> _Work to complete_
Retype every entry exactly, down to the last character.

> _Material for this task_
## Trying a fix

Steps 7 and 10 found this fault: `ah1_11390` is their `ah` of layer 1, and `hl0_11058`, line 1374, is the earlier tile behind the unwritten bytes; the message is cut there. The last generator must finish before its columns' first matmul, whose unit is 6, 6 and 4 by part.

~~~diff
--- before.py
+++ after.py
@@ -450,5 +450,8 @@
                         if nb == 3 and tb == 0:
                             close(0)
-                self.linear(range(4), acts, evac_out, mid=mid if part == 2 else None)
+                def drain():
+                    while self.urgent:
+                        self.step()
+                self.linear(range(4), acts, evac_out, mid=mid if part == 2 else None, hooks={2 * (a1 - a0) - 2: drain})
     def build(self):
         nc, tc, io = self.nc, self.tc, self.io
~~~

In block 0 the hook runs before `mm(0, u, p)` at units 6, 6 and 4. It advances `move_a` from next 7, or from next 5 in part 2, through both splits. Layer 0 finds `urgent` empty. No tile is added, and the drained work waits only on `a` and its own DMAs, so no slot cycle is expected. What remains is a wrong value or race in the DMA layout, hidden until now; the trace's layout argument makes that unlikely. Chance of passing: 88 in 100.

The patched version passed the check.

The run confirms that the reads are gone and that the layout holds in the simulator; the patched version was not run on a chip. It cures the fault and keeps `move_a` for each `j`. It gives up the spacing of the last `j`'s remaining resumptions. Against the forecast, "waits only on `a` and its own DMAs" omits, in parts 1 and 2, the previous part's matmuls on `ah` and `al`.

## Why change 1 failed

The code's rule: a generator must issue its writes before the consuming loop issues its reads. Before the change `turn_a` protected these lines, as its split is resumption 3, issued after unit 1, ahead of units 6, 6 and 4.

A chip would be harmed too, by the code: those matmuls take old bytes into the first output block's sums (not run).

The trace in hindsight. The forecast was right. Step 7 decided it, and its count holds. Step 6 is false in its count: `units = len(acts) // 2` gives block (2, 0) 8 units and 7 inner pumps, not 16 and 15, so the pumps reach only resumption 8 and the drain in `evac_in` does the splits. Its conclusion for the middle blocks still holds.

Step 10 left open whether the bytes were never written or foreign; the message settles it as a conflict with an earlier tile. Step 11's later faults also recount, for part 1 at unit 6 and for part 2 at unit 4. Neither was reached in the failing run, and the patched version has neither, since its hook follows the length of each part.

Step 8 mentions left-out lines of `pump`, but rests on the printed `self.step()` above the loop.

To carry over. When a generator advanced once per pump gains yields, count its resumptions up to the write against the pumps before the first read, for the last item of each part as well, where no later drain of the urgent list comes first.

> _Solution to the problem_
## Trying a fix

Steps 7 and 10 found this fault: `ah1_11390` is their `ah` of layer 1, and `hl0_11058`, line 1374, is the earlier tile behind the unwritten bytes; the message is cut there. The last generator must finish before its columns' first matmul, whose unit is 6, 6 and 4 by part.

~~~diff
--- before.py
+++ after.py
@@ -450,5 +450,8 @@
                         if nb == 3 and tb == 0:
                             close(0)
-                self.linear(range(4), acts, evac_out, mid=mid if part == 2 else None)
+                def drain():
+                    while self.urgent:
+                        self.step()
+                self.linear(range(4), acts, evac_out, mid=mid if part == 2 else None, hooks={2 * (a1 - a0) - 2: drain})
     def build(self):
         nc, tc, io = self.nc, self.tc, self.io
~~~

In block 0 the hook runs before `mm(0, u, p)` at units 6, 6 and 4. It advances `move_a` from next 7, or from next 5 in part 2, through both splits. Layer 0 finds `urgent` empty. No tile is added, and the drained work waits only on `a` and its own DMAs, so no slot cycle is expected. What remains is a wrong value or race in the DMA layout, hidden until now; the trace's layout argument makes that unlikely. Chance of passing: 88 in 100.

The patched version passed the check.

The run confirms that the reads are gone and that the layout holds in the simulator; the patched version was not run on a chip. It cures the fault and keeps `move_a` for each `j`. It gives up the spacing of the last `j`'s remaining resumptions. Against the forecast, "waits only on `a` and its own DMAs" omits, in parts 1 and 2, the previous part's matmuls on `ah` and `al`.

## Why change 1 failed

The code's rule: a generator must issue its writes before the consuming loop issues its reads. Before the change `turn_a` protected these lines, as its split is resumption 3, issued after unit 1, ahead of units 6, 6 and 4.

A chip would be harmed too, by the code: those matmuls take old bytes into the first output block's sums (not run).

The trace in hindsight. The forecast was right. Step 7 decided it, and its count holds. Step 6 is false in its count: `units = len(acts) // 2` gives block (2, 0) 8 units and 7 inner pumps, not 16 and 15, so the pumps reach only resumption 8 and the drain in `evac_in` does the splits. Its conclusion for the middle blocks still holds.

Step 10 left open whether the bytes were never written or foreign; the message settles it as a conflict with an earlier tile. Step 11's later faults also recount, for part 1 at unit 6 and for part 2 at unit 4. Neither was reached in the failing run, and the patched version has neither, since its hook follows the length of each part.

Step 8 mentions left-out lines of `pump`, but rests on the printed `self.step()` above the loop.

To carry over. When a generator advanced once per pump gains yields, count its resumptions up to the write against the pumps before the first read, for the last item of each part as well, where no later drain of the urgent list comes first.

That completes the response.